* Task description: An exact reprint of the whole listing is what the answer must contain.
Provided records START
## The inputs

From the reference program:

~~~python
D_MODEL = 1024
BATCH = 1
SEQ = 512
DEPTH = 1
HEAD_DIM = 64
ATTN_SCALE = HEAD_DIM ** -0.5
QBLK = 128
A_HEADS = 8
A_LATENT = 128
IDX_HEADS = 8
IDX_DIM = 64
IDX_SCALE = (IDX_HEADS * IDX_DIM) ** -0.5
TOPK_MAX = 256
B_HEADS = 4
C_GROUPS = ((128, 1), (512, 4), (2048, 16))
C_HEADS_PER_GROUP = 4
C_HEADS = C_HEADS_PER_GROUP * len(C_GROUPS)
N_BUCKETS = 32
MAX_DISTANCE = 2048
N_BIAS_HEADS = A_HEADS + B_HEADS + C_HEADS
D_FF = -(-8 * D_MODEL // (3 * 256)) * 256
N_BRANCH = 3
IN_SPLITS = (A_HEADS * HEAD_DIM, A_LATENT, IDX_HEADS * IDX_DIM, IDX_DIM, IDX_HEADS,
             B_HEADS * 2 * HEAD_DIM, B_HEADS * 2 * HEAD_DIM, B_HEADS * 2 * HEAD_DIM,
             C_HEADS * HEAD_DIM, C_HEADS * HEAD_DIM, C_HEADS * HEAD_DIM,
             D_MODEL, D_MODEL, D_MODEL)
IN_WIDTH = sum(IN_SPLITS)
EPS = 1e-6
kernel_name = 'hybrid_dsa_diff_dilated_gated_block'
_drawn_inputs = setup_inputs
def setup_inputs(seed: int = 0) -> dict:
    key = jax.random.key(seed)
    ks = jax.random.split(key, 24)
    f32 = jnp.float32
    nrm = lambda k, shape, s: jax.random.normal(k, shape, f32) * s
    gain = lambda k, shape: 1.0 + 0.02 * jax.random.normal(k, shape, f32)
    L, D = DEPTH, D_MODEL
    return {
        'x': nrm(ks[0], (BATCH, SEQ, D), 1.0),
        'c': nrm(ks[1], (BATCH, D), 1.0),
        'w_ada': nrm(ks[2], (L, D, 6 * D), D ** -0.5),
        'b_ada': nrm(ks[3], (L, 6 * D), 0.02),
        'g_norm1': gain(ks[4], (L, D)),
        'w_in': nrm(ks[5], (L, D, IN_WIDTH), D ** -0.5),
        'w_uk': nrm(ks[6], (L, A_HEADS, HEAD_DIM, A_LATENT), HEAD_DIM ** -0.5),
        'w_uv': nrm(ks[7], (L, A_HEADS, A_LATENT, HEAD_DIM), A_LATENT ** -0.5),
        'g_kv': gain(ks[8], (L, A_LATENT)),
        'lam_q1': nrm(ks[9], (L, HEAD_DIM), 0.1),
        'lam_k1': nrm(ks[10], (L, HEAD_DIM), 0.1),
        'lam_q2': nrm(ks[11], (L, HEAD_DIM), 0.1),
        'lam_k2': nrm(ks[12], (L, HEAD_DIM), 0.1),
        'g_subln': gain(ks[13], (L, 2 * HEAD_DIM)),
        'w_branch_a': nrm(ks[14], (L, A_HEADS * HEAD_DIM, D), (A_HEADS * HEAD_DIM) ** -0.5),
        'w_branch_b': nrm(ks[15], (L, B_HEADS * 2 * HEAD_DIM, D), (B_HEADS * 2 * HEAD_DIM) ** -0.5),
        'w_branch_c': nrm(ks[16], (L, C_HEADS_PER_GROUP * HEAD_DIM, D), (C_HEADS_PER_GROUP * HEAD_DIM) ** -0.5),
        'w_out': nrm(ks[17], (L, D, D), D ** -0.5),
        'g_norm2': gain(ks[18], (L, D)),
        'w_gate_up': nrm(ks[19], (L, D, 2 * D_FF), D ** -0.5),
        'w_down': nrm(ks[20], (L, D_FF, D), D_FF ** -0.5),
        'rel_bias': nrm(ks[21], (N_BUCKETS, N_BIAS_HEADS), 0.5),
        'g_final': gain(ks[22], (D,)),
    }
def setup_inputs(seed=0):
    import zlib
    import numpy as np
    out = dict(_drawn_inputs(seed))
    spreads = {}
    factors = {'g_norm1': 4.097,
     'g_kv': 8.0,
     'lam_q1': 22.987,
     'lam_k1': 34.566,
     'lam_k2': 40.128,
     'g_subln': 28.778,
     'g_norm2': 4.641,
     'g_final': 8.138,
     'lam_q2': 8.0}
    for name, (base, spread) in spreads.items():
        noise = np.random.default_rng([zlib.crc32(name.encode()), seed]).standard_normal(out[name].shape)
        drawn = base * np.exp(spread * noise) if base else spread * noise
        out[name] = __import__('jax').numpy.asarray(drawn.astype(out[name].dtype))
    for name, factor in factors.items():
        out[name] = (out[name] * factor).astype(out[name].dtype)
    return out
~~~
Provided records END
* Result of this task:
## The inputs

From the reference program:

~~~python
D_MODEL = 1024
BATCH = 1
SEQ = 512
DEPTH = 1
HEAD_DIM = 64
ATTN_SCALE = HEAD_DIM ** -0.5
QBLK = 128
A_HEADS = 8
A_LATENT = 128
IDX_HEADS = 8
IDX_DIM = 64
IDX_SCALE = (IDX_HEADS * IDX_DIM) ** -0.5
TOPK_MAX = 256
B_HEADS = 4
C_GROUPS = ((128, 1), (512, 4), (2048, 16))
C_HEADS_PER_GROUP = 4
C_HEADS = C_HEADS_PER_GROUP * len(C_GROUPS)
N_BUCKETS = 32
MAX_DISTANCE = 2048
N_BIAS_HEADS = A_HEADS + B_HEADS + C_HEADS
D_FF = -(-8 * D_MODEL // (3 * 256)) * 256
N_BRANCH = 3
IN_SPLITS = (A_HEADS * HEAD_DIM, A_LATENT, IDX_HEADS * IDX_DIM, IDX_DIM, IDX_HEADS,
             B_HEADS * 2 * HEAD_DIM, B_HEADS * 2 * HEAD_DIM, B_HEADS * 2 * HEAD_DIM,
             C_HEADS * HEAD_DIM, C_HEADS * HEAD_DIM, C_HEADS * HEAD_DIM,
             D_MODEL, D_MODEL, D_MODEL)
IN_WIDTH = sum(IN_SPLITS)
EPS = 1e-6
kernel_name = 'hybrid_dsa_diff_dilated_gated_block'
_drawn_inputs = setup_inputs
def setup_inputs(seed: int = 0) -> dict:
    key = jax.random.key(seed)
    ks = jax.random.split(key, 24)
    f32 = jnp.float32
    nrm = lambda k, shape, s: jax.random.normal(k, shape, f32) * s
    gain = lambda k, shape: 1.0 + 0.02 * jax.random.normal(k, shape, f32)
    L, D = DEPTH, D_MODEL
    return {
        'x': nrm(ks[0], (BATCH, SEQ, D), 1.0),
        'c': nrm(ks[1], (BATCH, D), 1.0),
        'w_ada': nrm(ks[2], (L, D, 6 * D), D ** -0.5),
        'b_ada': nrm(ks[3], (L, 6 * D), 0.02),
        'g_norm1': gain(ks[4], (L, D)),
        'w_in': nrm(ks[5], (L, D, IN_WIDTH), D ** -0.5),
        'w_uk': nrm(ks[6], (L, A_HEADS, HEAD_DIM, A_LATENT), HEAD_DIM ** -0.5),
        'w_uv': nrm(ks[7], (L, A_HEADS, A_LATENT, HEAD_DIM), A_LATENT ** -0.5),
        'g_kv': gain(ks[8], (L, A_LATENT)),
        'lam_q1': nrm(ks[9], (L, HEAD_DIM), 0.1),
        'lam_k1': nrm(ks[10], (L, HEAD_DIM), 0.1),
        'lam_q2': nrm(ks[11], (L, HEAD_DIM), 0.1),
        'lam_k2': nrm(ks[12], (L, HEAD_DIM), 0.1),
        'g_subln': gain(ks[13], (L, 2 * HEAD_DIM)),
        'w_branch_a': nrm(ks[14], (L, A_HEADS * HEAD_DIM, D), (A_HEADS * HEAD_DIM) ** -0.5),
        'w_branch_b': nrm(ks[15], (L, B_HEADS * 2 * HEAD_DIM, D), (B_HEADS * 2 * HEAD_DIM) ** -0.5),
        'w_branch_c': nrm(ks[16], (L, C_HEADS_PER_GROUP * HEAD_DIM, D), (C_HEADS_PER_GROUP * HEAD_DIM) ** -0.5),
        'w_out': nrm(ks[17], (L, D, D), D ** -0.5),
        'g_norm2': gain(ks[18], (L, D)),
        'w_gate_up': nrm(ks[19], (L, D, 2 * D_FF), D ** -0.5),
        'w_down': nrm(ks[20], (L, D_FF, D), D_FF ** -0.5),
        'rel_bias': nrm(ks[21], (N_BUCKETS, N_BIAS_HEADS), 0.5),
        'g_final': gain(ks[22], (D,)),
    }
def setup_inputs(seed=0):
    import zlib
    import numpy as np
    out = dict(_drawn_inputs(seed))
    spreads = {}
    factors = {'g_norm1': 4.097,
     'g_kv': 8.0,
     'lam_q1': 22.987,
     'lam_k1': 34.566,
     'lam_k2': 40.128,
     'g_subln': 28.778,
     'g_norm2': 4.641,
     'g_final': 8.138,
     'lam_q2': 8.0}
    for name, (base, spread) in spreads.items():
        noise = np.random.default_rng([zlib.crc32(name.encode()), seed]).standard_normal(out[name].shape)
        drawn = base * np.exp(spread * noise) if base else spread * noise
        out[name] = __import__('jax').numpy.asarray(drawn.astype(out[name].dtype))
    for name, factor in factors.items():
        out[name] = (out[name] * factor).astype(out[name].dtype)
    return out
~~~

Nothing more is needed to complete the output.